Dataset items
=====
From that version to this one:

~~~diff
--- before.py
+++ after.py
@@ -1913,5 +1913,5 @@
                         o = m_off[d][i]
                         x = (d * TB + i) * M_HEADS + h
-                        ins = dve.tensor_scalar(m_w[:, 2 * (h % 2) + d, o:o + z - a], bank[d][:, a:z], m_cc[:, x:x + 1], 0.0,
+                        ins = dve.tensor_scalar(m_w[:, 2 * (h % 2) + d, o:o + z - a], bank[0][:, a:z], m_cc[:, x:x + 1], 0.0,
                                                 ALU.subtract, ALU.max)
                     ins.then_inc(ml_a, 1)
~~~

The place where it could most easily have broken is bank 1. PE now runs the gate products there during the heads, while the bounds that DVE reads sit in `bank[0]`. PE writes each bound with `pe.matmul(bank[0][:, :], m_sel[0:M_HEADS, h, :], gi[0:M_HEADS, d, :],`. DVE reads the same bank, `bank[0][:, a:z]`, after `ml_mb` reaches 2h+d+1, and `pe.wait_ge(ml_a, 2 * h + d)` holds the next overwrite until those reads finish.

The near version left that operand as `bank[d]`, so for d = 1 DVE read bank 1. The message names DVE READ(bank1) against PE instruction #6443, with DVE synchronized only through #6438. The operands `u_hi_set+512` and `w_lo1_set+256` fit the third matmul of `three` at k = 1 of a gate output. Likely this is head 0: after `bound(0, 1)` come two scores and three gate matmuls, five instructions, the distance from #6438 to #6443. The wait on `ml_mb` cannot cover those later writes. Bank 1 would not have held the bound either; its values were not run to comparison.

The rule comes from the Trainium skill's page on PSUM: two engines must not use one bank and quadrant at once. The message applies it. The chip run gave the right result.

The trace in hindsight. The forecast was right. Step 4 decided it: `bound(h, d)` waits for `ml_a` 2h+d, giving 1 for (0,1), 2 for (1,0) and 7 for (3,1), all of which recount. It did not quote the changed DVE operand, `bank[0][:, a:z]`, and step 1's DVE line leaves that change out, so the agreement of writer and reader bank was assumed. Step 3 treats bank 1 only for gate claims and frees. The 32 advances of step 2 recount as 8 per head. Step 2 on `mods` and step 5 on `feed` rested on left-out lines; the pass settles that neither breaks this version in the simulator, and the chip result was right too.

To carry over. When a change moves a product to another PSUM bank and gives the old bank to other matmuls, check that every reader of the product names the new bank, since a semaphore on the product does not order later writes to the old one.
=====
TASK INSTRUCTIONS - Each of the records should be written out again, exactly as it reads.

OUTPUT OF THE EXERCISE -
From that version to this one:

~~~diff
--- before.py
+++ after.py
@@ -1913,5 +1913,5 @@
                         o = m_off[d][i]
                         x = (d * TB + i) * M_HEADS + h
-                        ins = dve.tensor_scalar(m_w[:, 2 * (h % 2) + d, o:o + z - a], bank[d][:, a:z], m_cc[:, x:x + 1], 0.0,
+                        ins = dve.tensor_scalar(m_w[:, 2 * (h % 2) + d, o:o + z - a], bank[0][:, a:z], m_cc[:, x:x + 1], 0.0,
                                                 ALU.subtract, ALU.max)
                     ins.then_inc(ml_a, 1)
~~~

The place where it could most easily have broken is bank 1. PE now runs the gate products there during the heads, while the bounds that DVE reads sit in `bank[0]`. PE writes each bound with `pe.matmul(bank[0][:, :], m_sel[0:M_HEADS, h, :], gi[0:M_HEADS, d, :],`. DVE reads the same bank, `bank[0][:, a:z]`, after `ml_mb` reaches 2h+d+1, and `pe.wait_ge(ml_a, 2 * h + d)` holds the next overwrite until those reads finish.

The near version left that operand as `bank[d]`, so for d = 1 DVE read bank 1. The message names DVE READ(bank1) against PE instruction #6443, with DVE synchronized only through #6438. The operands `u_hi_set+512` and `w_lo1_set+256` fit the third matmul of `three` at k = 1 of a gate output. Likely this is head 0: after `bound(0, 1)` come two scores and three gate matmuls, five instructions, the distance from #6438 to #6443. The wait on `ml_mb` cannot cover those later writes. Bank 1 would not have held the bound either; its values were not run to comparison.

The rule comes from the Trainium skill's page on PSUM: two engines must not use one bank and quadrant at once. The message applies it. The chip run gave the right result.

The trace in hindsight. The forecast was right. Step 4 decided it: `bound(h, d)` waits for `ml_a` 2h+d, giving 1 for (0,1), 2 for (1,0) and 7 for (3,1), all of which recount. It did not quote the changed DVE operand, `bank[0][:, a:z]`, and step 1's DVE line leaves that change out, so the agreement of writer and reader bank was assumed. Step 3 treats bank 1 only for gate claims and frees. The 32 advances of step 2 recount as 8 per head. Step 2 on `mods` and step 5 on `feed` rested on left-out lines; the pass settles that neither breaks this version in the simulator, and the chip result was right too.

To carry over. When a change moves a product to another PSUM bank and gives the old bank to other matmuls, check that every reader of the product names the new bank, since a semaphore on the product does not order later writes to the old one.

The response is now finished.